TASK STATEMENT: Look for the word "right". Copy every line of the listing where it occurs.

ENTRIES SUPPLIED:
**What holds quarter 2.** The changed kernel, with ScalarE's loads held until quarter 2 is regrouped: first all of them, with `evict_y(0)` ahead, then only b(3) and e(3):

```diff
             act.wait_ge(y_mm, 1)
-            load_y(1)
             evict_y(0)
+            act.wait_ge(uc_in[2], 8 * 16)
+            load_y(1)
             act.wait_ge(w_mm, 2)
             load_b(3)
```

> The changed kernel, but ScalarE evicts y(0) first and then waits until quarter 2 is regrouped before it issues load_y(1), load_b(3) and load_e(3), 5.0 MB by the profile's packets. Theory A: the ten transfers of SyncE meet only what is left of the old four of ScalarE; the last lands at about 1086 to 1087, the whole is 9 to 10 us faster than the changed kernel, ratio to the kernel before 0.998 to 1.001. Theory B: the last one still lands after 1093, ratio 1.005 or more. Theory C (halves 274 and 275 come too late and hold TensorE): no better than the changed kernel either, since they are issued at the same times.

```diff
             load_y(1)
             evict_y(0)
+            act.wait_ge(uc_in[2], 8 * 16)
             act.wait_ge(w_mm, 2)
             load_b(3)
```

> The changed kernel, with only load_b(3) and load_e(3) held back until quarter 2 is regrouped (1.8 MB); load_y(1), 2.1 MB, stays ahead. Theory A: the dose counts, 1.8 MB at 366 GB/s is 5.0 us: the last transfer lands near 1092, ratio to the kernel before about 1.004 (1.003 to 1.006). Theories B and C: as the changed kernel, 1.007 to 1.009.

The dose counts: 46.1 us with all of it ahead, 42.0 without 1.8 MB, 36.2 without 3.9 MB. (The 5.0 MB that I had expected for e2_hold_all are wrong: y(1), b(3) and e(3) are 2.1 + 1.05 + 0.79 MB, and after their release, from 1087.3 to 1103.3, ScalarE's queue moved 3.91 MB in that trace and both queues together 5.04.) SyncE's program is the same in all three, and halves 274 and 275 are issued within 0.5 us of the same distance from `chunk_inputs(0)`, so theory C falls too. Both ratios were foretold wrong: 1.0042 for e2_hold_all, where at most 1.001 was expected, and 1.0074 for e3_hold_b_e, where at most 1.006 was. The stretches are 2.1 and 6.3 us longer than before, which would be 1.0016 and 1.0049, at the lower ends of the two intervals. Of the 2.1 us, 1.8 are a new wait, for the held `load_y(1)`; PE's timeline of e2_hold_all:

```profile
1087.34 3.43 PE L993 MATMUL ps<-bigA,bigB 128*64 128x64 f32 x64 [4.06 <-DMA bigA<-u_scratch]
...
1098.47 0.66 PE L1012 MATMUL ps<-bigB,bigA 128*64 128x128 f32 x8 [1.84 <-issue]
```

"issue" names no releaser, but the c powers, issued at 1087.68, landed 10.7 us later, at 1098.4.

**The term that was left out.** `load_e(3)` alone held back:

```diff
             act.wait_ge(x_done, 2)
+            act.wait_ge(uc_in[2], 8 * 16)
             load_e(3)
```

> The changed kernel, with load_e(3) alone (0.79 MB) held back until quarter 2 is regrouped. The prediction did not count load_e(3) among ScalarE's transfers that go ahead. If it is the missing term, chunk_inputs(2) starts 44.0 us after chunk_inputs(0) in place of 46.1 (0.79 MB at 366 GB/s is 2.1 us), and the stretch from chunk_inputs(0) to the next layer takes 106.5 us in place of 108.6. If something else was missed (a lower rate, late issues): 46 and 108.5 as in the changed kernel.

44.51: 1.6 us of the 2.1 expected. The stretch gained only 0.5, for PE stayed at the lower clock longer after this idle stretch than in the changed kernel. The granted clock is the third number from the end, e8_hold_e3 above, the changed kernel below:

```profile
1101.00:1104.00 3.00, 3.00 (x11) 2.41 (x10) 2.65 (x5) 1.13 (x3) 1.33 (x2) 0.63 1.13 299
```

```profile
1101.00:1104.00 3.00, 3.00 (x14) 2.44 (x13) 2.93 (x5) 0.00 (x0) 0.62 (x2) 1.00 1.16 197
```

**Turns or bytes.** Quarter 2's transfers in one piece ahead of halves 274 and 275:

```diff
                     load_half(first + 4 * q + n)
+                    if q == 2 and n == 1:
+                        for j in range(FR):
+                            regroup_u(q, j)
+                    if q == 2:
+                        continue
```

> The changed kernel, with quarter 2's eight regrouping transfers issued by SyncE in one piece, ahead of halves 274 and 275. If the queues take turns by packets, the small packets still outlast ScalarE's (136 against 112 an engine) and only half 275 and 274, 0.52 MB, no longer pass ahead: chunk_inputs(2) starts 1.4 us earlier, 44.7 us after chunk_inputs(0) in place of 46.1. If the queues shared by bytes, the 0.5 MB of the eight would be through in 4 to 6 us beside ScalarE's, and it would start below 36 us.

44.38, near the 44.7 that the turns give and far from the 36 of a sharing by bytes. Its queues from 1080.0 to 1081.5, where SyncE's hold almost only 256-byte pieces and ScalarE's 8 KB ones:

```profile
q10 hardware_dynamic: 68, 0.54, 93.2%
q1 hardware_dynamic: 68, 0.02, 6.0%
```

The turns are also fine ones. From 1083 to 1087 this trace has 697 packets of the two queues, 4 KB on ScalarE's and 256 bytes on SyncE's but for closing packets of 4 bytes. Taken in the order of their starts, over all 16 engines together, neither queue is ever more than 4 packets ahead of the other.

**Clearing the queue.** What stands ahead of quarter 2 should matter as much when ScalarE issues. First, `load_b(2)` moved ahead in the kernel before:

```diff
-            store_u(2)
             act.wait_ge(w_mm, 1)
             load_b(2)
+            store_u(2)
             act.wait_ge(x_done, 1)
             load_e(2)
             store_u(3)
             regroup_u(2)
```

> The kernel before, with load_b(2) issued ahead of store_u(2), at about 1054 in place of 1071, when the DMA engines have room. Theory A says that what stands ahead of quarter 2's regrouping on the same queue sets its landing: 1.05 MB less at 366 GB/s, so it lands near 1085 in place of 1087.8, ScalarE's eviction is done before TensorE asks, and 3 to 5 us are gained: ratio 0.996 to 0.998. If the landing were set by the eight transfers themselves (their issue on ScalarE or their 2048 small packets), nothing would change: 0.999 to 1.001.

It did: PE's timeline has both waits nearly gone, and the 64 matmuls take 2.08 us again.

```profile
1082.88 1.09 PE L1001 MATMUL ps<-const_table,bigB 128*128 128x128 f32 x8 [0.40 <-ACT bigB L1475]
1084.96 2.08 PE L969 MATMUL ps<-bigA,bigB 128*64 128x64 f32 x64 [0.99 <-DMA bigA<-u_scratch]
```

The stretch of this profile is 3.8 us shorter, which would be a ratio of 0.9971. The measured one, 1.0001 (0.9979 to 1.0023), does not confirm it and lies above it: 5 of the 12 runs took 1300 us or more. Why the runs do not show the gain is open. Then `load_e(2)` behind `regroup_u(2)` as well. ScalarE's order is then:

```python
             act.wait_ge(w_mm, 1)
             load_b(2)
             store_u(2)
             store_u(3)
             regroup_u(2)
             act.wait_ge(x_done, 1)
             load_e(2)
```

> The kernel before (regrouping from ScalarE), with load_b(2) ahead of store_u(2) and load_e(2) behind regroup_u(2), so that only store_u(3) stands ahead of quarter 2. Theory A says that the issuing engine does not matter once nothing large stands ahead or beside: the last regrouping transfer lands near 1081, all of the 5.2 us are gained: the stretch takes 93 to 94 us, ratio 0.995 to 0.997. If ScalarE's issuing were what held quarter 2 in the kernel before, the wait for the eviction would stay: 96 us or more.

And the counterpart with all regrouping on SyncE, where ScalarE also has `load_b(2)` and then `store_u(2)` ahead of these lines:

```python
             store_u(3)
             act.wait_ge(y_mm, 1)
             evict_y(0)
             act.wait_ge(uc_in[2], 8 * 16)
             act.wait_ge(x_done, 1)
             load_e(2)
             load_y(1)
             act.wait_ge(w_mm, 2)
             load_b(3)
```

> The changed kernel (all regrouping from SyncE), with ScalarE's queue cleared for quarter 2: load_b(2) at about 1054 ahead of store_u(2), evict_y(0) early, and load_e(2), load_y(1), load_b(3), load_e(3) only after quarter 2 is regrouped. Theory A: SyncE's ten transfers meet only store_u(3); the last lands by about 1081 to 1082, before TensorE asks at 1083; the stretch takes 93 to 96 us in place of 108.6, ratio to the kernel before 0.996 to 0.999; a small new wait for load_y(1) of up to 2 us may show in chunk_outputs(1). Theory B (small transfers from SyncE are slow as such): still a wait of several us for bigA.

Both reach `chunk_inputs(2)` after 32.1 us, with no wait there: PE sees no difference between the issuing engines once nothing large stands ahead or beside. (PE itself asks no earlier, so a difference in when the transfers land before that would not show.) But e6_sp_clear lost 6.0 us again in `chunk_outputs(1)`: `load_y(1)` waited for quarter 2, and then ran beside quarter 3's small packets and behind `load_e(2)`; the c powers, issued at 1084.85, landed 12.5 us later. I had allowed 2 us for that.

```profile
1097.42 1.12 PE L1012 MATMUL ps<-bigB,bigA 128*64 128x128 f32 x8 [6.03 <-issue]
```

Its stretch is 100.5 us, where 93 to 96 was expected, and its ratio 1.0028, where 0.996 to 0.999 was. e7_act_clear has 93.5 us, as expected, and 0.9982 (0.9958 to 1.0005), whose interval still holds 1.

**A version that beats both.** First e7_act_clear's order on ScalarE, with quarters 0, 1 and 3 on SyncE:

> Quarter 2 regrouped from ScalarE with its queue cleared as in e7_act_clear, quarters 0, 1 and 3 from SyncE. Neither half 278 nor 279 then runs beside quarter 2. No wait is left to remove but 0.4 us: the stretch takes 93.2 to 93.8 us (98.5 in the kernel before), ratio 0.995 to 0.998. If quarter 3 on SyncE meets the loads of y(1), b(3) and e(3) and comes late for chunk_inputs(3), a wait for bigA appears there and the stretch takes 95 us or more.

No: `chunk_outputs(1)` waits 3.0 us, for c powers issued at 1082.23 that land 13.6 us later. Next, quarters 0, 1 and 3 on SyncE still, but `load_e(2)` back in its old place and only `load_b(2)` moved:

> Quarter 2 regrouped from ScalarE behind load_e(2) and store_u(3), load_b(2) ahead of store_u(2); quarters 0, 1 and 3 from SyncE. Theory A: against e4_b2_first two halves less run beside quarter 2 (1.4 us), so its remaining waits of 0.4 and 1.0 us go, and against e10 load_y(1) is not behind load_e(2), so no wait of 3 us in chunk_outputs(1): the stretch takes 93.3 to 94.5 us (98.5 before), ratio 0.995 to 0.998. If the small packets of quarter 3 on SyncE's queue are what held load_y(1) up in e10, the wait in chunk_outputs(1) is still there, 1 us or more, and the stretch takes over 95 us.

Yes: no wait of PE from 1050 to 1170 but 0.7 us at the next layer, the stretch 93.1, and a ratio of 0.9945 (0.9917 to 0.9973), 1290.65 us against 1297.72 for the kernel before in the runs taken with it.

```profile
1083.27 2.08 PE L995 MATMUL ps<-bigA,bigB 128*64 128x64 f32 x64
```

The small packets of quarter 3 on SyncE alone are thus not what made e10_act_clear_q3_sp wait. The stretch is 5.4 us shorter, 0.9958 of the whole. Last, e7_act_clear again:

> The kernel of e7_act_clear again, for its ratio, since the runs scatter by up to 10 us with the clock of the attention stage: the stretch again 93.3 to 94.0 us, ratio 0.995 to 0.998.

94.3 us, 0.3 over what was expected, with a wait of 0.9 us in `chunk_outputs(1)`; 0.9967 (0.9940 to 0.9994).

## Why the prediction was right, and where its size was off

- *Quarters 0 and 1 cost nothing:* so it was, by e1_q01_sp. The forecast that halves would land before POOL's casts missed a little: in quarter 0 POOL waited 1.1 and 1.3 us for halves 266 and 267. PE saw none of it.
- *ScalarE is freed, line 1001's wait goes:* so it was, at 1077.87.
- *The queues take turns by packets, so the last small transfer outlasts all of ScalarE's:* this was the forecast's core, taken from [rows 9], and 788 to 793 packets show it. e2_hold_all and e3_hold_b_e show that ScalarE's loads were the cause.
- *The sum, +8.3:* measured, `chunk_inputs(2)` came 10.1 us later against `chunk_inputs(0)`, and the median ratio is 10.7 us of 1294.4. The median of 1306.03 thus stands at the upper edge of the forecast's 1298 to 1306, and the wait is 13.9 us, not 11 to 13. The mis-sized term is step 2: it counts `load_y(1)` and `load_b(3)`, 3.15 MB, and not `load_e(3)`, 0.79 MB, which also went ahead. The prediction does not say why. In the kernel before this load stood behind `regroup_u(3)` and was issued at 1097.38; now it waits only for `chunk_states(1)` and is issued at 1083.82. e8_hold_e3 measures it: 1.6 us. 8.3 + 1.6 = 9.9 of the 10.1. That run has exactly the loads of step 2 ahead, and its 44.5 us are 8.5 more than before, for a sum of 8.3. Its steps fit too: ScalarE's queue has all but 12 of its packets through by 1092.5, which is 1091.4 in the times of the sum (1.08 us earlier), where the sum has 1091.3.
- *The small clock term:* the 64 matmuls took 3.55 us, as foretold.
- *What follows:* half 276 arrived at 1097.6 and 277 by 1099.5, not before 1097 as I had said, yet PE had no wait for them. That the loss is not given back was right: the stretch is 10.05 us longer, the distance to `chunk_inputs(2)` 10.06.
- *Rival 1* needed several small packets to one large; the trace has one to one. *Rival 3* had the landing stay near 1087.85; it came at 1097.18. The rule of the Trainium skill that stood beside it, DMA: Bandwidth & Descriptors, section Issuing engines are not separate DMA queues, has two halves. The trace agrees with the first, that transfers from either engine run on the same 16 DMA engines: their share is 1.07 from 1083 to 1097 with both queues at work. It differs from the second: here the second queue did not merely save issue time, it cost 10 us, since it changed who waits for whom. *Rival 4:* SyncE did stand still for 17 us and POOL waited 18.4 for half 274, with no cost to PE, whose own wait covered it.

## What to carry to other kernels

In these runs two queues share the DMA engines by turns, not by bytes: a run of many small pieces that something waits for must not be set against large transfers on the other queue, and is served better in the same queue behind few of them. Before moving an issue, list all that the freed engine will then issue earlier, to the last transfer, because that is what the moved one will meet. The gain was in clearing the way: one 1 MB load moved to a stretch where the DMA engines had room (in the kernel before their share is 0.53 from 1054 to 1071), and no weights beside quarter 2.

OUTPUT FOR THIS TASK:
## Why the prediction was right, and where its size was off
- *What follows:* half 276 arrived at 1097.6 and 277 by 1099.5, not before 1097 as I had said, yet PE had no wait for them. That the loss is not given back was right: the stretch is 10.05 us longer, the distance to `chunk_inputs(2)` 10.06.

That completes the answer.